AIM OF THE TASK: Print nothing but the lines below starting at the line that holds "ssd_dt_bias: float32 [1, 2, 12]" and ending at the line that holds "hy_freq: float32 [1, 2, 64]", including both, each exactly as written.

LISTED RECORDS:
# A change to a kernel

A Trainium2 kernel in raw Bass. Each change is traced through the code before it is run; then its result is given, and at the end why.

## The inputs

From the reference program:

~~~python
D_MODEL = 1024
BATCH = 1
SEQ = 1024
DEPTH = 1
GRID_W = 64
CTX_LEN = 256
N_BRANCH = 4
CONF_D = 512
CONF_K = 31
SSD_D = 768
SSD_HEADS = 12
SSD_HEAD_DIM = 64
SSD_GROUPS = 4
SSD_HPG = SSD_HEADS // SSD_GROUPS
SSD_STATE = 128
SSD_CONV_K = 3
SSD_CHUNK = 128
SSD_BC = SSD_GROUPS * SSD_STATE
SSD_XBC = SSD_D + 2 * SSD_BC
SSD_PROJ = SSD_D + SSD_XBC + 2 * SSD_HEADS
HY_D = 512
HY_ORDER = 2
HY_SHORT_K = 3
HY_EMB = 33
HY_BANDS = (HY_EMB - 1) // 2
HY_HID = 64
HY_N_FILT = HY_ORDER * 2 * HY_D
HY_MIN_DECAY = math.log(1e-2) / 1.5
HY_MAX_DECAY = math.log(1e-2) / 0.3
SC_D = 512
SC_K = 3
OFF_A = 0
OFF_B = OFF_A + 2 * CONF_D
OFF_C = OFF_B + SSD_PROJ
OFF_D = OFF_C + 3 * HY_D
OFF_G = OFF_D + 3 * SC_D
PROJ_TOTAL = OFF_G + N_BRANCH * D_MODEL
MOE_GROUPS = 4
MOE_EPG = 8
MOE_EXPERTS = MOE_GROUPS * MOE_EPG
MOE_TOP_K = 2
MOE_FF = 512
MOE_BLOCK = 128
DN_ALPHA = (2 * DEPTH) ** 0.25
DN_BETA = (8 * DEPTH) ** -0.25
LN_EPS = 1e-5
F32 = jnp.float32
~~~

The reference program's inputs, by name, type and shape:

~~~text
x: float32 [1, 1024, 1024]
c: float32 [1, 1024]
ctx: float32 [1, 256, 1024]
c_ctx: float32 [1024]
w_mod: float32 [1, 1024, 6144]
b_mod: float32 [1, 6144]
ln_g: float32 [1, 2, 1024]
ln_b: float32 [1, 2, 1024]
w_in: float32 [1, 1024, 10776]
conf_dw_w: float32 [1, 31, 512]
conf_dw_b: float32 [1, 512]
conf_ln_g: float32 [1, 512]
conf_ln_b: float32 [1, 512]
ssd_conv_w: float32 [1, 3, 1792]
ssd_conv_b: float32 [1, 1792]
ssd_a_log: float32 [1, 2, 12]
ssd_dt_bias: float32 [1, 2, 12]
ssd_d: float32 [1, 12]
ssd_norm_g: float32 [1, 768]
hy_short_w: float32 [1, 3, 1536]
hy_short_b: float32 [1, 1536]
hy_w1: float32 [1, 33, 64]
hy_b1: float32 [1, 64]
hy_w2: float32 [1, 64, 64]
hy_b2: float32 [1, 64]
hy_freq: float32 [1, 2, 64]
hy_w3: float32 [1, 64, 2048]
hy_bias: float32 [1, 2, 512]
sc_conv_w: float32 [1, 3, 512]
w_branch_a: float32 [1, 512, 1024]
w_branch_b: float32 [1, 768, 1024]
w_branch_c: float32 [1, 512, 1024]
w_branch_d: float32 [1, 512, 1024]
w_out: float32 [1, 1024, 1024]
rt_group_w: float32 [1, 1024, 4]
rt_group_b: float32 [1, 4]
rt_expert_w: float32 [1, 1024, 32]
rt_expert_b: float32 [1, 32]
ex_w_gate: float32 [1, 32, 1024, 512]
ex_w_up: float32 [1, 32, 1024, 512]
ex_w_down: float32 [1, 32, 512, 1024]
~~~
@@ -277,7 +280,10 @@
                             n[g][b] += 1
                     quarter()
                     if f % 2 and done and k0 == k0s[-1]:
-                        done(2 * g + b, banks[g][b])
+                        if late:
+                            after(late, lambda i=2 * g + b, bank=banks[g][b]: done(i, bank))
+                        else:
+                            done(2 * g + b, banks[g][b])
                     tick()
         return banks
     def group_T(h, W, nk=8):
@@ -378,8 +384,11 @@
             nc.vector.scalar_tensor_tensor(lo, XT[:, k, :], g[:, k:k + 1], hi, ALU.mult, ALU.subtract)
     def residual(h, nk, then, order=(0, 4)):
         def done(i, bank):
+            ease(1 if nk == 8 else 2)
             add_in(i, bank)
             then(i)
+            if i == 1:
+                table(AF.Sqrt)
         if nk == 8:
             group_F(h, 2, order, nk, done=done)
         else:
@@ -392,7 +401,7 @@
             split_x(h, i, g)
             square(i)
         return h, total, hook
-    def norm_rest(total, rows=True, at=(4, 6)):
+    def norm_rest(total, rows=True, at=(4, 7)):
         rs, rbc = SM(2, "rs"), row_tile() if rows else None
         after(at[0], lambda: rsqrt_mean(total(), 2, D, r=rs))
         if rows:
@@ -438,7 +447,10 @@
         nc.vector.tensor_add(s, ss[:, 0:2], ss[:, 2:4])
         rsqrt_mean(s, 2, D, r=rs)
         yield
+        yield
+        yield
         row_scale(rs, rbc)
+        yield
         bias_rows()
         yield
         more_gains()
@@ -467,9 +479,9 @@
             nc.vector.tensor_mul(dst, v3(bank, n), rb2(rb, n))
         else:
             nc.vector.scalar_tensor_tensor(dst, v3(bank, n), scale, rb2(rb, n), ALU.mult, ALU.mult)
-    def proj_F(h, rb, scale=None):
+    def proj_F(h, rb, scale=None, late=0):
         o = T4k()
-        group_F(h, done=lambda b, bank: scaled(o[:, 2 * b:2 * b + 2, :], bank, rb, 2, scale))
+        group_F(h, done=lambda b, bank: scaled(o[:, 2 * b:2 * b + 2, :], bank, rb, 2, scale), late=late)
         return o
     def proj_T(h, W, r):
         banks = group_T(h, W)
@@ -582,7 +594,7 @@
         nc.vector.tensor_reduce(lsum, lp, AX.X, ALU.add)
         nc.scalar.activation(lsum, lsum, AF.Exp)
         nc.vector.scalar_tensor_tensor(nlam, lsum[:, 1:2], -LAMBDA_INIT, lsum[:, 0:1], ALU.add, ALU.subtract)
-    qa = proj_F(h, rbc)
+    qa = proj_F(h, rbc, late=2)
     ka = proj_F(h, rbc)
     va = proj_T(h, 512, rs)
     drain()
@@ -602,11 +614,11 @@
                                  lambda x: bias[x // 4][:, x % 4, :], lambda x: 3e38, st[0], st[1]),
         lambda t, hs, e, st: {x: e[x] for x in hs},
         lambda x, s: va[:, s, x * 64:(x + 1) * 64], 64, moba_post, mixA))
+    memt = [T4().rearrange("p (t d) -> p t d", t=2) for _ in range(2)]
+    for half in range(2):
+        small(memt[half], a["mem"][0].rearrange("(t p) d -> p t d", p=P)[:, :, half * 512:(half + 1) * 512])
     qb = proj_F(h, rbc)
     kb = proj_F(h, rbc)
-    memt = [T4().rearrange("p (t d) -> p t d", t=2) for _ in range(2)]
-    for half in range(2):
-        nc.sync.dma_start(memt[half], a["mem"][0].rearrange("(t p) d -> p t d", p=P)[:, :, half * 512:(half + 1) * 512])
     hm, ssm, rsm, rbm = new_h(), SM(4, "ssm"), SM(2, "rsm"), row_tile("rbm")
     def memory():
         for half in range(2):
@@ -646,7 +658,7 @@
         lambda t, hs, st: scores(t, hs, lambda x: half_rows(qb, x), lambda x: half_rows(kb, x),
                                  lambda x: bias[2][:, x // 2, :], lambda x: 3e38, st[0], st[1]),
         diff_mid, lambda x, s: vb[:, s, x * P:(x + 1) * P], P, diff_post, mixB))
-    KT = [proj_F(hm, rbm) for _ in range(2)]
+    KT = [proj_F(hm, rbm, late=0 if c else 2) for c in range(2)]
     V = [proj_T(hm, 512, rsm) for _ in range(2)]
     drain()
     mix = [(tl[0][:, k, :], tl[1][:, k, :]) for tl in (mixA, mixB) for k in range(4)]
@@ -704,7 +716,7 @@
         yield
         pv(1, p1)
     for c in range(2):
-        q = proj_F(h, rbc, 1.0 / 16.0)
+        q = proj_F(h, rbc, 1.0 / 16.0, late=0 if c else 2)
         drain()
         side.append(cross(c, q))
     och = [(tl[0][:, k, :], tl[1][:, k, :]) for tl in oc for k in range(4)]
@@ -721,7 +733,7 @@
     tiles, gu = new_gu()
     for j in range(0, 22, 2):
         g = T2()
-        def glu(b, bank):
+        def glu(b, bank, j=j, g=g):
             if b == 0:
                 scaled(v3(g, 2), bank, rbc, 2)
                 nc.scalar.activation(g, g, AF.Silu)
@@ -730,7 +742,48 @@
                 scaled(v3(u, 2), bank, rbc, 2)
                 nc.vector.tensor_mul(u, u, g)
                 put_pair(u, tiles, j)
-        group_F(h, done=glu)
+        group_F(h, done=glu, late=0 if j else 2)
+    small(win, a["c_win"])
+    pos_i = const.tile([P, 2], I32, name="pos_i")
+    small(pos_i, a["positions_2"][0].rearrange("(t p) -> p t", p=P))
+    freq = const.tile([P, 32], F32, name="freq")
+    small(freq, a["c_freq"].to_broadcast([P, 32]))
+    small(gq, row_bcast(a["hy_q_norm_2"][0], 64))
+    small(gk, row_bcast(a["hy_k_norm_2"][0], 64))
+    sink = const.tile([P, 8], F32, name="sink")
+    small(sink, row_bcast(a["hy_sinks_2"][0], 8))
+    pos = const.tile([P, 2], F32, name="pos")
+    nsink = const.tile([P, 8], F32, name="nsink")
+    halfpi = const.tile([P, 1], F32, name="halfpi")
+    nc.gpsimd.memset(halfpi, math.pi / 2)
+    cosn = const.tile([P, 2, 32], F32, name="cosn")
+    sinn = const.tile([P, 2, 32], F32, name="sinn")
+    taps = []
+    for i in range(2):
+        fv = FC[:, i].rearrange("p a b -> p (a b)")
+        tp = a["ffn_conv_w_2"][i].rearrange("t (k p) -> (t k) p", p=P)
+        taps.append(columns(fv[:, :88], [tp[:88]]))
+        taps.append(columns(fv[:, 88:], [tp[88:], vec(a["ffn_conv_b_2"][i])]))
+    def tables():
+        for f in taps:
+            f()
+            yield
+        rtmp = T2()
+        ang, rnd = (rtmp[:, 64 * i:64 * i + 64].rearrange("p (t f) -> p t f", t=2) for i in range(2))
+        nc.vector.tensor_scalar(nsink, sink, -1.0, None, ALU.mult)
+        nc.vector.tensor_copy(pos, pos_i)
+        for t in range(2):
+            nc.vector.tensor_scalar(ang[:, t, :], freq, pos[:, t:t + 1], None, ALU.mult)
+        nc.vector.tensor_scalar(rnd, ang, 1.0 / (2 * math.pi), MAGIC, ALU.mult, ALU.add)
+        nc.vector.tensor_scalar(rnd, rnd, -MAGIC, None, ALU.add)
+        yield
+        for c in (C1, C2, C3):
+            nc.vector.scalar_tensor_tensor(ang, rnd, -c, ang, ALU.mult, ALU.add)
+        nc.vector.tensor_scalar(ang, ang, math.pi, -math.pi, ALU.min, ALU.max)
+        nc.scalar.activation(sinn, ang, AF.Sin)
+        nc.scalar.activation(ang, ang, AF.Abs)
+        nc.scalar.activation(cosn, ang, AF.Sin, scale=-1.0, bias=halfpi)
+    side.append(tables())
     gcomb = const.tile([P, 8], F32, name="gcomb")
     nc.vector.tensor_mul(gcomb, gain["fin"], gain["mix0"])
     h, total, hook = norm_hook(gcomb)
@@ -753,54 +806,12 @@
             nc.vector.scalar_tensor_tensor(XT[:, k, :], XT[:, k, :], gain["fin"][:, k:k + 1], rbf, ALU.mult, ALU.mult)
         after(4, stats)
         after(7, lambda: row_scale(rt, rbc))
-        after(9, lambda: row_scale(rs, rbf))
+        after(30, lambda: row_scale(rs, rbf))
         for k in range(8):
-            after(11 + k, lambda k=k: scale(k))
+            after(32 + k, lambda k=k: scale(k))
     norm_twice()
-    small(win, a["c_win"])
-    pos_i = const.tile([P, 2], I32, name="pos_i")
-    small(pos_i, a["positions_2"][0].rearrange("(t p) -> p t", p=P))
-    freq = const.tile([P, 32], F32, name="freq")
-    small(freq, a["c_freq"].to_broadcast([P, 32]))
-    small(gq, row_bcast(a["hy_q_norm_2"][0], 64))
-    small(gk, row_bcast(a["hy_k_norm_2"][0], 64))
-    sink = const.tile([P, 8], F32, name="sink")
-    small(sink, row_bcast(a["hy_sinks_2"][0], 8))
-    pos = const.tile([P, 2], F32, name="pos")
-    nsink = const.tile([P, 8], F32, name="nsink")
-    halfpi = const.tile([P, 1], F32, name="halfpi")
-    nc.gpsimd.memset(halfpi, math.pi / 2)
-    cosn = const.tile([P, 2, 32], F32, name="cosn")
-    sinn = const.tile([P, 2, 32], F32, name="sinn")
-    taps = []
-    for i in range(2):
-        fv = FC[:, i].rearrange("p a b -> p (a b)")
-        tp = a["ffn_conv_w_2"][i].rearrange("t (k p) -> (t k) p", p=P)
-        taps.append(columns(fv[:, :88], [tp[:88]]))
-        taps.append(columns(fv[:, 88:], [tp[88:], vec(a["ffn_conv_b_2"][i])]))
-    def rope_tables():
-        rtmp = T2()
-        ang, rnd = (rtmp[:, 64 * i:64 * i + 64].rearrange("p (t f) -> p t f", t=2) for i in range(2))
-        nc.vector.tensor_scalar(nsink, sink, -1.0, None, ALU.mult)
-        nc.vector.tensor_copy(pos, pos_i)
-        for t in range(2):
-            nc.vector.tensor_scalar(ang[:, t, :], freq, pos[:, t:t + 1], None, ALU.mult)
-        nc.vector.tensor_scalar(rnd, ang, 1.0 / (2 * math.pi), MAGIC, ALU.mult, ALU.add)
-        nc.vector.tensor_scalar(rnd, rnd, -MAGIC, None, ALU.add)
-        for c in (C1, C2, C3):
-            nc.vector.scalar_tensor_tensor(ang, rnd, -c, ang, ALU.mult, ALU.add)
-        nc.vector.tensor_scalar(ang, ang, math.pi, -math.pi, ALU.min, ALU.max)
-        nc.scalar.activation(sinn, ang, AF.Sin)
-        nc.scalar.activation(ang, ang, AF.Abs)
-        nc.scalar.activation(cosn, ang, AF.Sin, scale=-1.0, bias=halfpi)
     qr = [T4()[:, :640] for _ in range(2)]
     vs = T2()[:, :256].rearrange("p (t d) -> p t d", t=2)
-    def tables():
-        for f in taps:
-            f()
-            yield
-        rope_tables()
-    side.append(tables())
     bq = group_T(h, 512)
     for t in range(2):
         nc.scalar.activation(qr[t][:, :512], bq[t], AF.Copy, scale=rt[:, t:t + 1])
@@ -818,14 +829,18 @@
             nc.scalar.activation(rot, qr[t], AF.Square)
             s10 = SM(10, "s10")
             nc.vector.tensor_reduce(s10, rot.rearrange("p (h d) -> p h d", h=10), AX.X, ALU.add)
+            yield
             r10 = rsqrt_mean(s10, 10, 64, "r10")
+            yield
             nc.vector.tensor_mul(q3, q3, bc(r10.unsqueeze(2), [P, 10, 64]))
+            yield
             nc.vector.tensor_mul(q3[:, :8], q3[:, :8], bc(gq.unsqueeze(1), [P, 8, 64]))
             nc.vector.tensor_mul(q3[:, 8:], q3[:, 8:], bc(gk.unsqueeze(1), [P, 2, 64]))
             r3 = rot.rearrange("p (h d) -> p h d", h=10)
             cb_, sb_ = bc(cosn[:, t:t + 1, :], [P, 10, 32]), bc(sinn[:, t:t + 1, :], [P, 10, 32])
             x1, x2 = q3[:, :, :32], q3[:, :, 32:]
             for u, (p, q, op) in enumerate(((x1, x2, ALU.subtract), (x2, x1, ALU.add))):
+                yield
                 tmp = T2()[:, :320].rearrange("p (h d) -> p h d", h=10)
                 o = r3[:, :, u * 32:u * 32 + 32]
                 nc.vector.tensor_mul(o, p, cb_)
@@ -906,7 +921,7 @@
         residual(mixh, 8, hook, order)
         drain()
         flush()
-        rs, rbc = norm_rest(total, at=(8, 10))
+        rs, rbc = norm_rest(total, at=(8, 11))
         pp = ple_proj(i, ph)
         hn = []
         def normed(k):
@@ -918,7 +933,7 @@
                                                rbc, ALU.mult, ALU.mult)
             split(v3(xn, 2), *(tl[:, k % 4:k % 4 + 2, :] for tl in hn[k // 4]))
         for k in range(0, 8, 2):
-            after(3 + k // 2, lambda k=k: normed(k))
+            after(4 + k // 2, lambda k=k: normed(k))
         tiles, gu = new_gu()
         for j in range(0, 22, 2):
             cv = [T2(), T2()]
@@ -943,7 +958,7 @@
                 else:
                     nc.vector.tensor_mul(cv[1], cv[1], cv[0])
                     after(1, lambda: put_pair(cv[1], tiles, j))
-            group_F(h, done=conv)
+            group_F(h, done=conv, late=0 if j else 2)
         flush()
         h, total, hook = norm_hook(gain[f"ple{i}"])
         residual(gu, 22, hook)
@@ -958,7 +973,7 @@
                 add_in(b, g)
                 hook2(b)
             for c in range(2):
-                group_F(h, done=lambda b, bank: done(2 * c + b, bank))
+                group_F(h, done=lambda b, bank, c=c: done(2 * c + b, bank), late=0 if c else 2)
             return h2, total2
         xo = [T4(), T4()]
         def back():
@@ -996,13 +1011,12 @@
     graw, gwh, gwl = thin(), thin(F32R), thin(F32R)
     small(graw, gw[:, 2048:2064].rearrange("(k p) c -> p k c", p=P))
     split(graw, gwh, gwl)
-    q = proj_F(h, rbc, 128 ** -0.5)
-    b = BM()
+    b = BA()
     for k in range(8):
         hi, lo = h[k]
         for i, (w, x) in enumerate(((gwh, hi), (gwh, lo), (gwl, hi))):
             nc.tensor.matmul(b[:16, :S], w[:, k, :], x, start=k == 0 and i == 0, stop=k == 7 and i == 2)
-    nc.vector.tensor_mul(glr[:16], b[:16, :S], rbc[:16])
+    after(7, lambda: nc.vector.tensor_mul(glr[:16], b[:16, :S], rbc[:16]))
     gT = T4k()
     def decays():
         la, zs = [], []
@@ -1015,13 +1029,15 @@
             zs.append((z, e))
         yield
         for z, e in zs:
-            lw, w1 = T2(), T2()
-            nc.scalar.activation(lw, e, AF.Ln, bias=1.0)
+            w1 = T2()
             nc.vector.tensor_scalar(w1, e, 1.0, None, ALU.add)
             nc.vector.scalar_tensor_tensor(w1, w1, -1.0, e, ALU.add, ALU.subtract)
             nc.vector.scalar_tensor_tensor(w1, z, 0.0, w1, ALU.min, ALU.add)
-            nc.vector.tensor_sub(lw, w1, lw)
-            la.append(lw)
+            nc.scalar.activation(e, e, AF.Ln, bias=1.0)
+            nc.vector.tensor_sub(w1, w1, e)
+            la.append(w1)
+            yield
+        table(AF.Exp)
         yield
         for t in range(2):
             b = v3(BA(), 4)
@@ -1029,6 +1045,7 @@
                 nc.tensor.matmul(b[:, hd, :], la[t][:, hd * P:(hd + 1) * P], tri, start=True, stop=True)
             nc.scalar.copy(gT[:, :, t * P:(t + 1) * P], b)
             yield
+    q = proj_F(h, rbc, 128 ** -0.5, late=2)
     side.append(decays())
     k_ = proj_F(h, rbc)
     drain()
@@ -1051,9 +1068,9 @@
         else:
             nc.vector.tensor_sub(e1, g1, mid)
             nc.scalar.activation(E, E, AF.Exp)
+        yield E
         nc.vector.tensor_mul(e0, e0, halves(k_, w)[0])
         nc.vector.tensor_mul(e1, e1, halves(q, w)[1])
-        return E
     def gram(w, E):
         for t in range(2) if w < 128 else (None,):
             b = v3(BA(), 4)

SOLVED EXERCISE:
ssd_dt_bias: float32 [1, 2, 12]
ssd_d: float32 [1, 12]
ssd_norm_g: float32 [1, 768]
hy_short_w: float32 [1, 3, 1536]
hy_short_b: float32 [1, 1536]
hy_w1: float32 [1, 33, 64]
hy_b1: float32 [1, 64]
hy_w2: float32 [1, 64, 64]
hy_b2: float32 [1, 64]
hy_freq: float32 [1, 2, 64]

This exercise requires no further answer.